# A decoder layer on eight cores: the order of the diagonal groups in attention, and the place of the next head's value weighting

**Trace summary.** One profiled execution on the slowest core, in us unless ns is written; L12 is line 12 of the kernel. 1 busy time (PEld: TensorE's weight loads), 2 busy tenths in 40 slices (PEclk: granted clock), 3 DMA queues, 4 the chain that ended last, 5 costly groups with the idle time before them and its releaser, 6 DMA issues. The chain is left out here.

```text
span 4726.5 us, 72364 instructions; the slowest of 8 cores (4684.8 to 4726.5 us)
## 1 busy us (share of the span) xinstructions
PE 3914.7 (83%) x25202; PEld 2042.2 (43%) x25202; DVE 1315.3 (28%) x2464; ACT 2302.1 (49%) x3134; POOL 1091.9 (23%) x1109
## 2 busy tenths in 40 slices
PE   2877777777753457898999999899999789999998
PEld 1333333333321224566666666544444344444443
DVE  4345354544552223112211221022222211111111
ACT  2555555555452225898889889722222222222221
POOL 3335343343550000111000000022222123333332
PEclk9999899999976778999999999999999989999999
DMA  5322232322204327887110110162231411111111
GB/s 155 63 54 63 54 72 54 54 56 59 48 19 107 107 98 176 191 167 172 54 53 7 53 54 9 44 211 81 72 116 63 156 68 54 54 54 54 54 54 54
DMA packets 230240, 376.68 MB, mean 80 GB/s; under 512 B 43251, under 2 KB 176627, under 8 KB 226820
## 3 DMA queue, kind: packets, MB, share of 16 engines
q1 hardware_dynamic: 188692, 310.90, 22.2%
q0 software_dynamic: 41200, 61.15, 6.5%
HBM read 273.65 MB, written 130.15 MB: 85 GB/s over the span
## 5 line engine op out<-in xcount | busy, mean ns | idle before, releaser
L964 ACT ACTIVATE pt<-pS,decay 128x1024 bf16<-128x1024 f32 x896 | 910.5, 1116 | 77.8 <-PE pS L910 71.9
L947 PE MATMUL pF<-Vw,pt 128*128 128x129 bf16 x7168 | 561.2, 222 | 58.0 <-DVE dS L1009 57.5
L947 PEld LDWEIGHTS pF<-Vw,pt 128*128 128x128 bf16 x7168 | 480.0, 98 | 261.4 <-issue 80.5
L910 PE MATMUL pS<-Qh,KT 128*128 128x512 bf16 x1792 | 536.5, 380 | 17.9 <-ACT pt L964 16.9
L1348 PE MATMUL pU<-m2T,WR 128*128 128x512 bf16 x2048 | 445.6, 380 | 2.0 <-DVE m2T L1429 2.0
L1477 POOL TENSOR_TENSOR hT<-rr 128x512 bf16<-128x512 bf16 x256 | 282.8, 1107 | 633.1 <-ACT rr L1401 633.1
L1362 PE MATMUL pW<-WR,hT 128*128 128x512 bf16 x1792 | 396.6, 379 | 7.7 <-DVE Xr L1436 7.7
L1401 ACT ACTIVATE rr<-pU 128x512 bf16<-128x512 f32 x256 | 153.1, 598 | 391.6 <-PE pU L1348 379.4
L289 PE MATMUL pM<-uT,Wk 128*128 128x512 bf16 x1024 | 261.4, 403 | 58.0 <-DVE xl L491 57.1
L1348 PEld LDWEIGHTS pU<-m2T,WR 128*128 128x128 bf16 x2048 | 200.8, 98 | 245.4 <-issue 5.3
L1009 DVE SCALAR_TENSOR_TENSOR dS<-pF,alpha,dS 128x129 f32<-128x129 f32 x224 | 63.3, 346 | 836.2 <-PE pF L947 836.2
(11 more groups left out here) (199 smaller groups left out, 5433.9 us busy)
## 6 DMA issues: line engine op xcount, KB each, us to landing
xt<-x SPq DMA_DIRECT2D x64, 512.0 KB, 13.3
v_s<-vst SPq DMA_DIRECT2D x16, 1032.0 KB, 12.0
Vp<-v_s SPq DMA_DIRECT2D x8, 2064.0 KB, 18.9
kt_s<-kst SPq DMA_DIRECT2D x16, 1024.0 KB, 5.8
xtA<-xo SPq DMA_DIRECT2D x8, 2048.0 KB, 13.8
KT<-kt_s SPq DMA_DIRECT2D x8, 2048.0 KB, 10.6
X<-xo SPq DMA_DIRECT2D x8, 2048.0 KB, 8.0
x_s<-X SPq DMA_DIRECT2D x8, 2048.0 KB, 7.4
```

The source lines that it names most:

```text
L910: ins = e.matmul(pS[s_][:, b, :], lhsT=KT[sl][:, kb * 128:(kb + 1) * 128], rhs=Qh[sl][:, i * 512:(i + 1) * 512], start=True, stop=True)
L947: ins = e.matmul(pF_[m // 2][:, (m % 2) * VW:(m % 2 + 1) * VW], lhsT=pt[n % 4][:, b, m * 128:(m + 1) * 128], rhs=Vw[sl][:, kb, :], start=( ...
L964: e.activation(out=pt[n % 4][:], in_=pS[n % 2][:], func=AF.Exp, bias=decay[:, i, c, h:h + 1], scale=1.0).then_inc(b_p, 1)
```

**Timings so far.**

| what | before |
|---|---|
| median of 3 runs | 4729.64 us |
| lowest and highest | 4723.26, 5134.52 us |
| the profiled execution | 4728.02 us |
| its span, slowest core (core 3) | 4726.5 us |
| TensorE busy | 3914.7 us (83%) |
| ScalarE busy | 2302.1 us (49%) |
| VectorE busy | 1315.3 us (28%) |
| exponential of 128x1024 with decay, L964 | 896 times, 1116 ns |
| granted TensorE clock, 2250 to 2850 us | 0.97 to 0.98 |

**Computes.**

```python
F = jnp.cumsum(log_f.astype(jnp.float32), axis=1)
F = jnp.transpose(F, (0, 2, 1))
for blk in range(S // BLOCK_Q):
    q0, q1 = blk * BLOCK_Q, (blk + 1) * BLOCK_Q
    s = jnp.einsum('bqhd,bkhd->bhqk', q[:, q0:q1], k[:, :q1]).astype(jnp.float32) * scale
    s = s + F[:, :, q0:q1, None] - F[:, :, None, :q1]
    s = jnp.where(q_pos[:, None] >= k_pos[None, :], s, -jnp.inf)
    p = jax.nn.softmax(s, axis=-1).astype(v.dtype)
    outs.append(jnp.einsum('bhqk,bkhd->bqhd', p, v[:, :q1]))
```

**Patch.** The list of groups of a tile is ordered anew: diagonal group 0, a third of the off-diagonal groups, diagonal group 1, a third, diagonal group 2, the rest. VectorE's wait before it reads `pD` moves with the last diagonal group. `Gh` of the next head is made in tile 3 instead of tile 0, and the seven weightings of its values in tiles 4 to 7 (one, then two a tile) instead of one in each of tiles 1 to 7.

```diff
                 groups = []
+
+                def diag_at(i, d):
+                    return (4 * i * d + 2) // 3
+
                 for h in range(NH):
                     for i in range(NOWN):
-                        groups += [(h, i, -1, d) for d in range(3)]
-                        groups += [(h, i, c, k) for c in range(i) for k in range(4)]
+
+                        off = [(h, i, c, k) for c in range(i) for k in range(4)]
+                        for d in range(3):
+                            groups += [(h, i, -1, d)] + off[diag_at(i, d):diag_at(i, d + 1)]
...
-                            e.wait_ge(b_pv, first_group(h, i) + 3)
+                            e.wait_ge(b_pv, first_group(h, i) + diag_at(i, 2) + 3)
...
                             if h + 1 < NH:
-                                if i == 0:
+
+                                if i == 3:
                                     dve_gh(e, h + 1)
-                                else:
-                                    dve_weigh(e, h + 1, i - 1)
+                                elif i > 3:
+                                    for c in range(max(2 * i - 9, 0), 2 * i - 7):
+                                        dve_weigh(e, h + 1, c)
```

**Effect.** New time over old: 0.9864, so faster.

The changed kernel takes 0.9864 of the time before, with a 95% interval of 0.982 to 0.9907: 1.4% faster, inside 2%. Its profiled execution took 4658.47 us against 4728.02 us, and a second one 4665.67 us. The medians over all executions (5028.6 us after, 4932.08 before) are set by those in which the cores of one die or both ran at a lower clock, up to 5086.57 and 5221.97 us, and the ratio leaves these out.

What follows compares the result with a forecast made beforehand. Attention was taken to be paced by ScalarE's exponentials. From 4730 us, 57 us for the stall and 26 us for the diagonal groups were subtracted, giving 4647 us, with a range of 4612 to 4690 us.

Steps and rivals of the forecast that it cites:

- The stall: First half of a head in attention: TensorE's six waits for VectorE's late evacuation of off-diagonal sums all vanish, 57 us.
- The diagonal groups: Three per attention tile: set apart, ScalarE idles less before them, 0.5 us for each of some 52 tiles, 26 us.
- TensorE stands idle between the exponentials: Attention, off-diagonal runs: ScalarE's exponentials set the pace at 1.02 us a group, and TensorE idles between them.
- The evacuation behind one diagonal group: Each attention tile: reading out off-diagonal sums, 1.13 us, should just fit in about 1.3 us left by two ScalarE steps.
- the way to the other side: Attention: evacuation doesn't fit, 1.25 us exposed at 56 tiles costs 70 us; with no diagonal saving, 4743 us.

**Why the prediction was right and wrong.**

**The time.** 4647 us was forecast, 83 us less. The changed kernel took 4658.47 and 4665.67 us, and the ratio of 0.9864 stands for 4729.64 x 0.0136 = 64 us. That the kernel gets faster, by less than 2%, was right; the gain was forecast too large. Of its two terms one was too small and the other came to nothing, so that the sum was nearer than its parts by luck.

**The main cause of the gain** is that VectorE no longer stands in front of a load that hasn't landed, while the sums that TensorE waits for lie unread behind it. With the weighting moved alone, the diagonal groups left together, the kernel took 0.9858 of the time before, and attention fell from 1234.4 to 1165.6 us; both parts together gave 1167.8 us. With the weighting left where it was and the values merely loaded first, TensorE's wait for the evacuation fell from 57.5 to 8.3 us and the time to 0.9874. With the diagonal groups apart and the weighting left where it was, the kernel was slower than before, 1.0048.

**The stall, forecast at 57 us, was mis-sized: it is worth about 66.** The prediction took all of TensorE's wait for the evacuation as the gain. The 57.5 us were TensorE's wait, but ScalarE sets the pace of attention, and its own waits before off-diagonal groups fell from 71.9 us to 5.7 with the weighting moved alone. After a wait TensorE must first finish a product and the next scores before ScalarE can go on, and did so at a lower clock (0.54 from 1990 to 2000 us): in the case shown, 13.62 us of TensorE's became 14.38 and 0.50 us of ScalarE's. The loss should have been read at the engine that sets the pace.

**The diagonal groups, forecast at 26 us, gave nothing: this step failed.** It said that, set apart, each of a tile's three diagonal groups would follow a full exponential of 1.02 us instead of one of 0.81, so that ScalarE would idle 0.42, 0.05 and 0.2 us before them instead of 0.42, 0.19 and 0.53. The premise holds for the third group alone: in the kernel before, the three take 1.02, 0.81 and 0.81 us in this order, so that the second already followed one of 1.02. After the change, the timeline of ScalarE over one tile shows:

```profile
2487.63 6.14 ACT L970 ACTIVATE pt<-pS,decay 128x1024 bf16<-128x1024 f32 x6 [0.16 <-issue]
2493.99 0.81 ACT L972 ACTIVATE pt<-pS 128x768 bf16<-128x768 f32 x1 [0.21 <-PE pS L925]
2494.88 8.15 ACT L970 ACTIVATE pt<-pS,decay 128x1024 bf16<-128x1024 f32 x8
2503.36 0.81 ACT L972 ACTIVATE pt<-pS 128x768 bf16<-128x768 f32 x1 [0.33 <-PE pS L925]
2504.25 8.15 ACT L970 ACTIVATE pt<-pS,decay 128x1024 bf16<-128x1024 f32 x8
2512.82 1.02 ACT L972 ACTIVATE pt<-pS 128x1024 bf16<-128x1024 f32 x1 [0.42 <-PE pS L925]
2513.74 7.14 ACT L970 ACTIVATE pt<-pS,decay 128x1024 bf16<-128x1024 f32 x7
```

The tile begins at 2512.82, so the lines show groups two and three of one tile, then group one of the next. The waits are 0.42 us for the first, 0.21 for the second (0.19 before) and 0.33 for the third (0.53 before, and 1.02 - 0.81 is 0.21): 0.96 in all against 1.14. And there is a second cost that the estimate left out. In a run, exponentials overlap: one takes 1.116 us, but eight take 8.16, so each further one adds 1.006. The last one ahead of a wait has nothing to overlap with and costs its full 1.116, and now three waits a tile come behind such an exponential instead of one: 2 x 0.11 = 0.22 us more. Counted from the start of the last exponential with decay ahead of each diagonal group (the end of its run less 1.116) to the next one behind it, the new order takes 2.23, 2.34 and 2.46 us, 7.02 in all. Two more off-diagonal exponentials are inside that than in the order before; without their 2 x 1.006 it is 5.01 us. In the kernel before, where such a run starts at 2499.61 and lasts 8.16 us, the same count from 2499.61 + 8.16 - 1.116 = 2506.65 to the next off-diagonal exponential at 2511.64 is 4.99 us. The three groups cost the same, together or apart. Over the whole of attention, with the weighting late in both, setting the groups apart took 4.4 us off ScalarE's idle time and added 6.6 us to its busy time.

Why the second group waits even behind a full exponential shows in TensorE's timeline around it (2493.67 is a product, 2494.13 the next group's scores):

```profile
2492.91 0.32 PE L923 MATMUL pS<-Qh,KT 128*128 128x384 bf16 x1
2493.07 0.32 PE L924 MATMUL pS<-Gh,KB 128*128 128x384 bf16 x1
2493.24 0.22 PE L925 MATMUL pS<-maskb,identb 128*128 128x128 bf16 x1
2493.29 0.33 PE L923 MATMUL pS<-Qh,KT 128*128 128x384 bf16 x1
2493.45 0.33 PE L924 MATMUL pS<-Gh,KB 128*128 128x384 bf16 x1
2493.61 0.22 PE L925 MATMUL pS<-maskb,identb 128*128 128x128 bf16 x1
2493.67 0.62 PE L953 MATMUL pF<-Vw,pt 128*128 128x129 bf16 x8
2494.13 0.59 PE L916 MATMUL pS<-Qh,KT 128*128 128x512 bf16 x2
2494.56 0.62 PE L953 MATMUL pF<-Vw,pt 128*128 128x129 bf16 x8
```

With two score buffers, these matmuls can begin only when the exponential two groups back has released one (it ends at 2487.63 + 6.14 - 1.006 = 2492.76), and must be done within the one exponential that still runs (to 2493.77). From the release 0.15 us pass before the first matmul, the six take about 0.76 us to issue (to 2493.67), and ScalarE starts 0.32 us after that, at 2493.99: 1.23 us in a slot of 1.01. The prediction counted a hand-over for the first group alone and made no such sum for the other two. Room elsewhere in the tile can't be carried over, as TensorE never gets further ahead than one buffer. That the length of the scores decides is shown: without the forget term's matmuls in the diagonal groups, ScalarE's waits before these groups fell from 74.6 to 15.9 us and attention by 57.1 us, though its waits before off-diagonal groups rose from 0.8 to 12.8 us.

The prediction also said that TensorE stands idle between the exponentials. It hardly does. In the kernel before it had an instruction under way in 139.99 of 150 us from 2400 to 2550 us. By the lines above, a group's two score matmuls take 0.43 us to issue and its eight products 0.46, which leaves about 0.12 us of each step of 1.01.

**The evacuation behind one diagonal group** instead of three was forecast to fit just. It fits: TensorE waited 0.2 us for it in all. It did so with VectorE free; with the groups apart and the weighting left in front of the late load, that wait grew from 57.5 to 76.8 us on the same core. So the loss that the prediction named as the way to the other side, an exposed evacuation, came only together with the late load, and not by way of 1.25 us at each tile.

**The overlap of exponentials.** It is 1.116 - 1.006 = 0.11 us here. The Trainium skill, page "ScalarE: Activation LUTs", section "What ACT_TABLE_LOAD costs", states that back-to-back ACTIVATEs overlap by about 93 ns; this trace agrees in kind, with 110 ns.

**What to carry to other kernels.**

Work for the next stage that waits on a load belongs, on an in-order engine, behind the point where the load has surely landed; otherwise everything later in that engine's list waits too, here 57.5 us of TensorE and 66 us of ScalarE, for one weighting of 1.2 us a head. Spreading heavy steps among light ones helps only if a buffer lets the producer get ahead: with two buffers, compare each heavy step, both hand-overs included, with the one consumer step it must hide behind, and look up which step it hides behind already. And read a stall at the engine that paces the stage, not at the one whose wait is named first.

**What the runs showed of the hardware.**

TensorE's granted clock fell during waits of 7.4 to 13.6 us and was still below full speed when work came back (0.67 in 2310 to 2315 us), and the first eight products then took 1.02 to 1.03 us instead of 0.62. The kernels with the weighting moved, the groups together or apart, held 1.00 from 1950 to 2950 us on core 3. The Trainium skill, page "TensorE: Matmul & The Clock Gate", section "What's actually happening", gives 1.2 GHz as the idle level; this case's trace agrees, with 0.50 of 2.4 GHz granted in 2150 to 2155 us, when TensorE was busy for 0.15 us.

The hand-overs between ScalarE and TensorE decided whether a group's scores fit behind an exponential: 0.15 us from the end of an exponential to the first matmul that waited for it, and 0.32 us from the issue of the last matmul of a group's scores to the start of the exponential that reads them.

#### [EXERCISE DESCRIPTION]
In the material above, find the line containing "- the way to" and the line containing "right and wrong.**", then write out exactly those two lines and every line between them, and nothing more.

#### [RESPONSE TO THIS TASK]
- the way to the other side: Attention: evacuation doesn't fit, 1.25 us exposed at 56 tiles costs 70 us; with no diagonal saving, 4743 us.

**Why the prediction was right and wrong.**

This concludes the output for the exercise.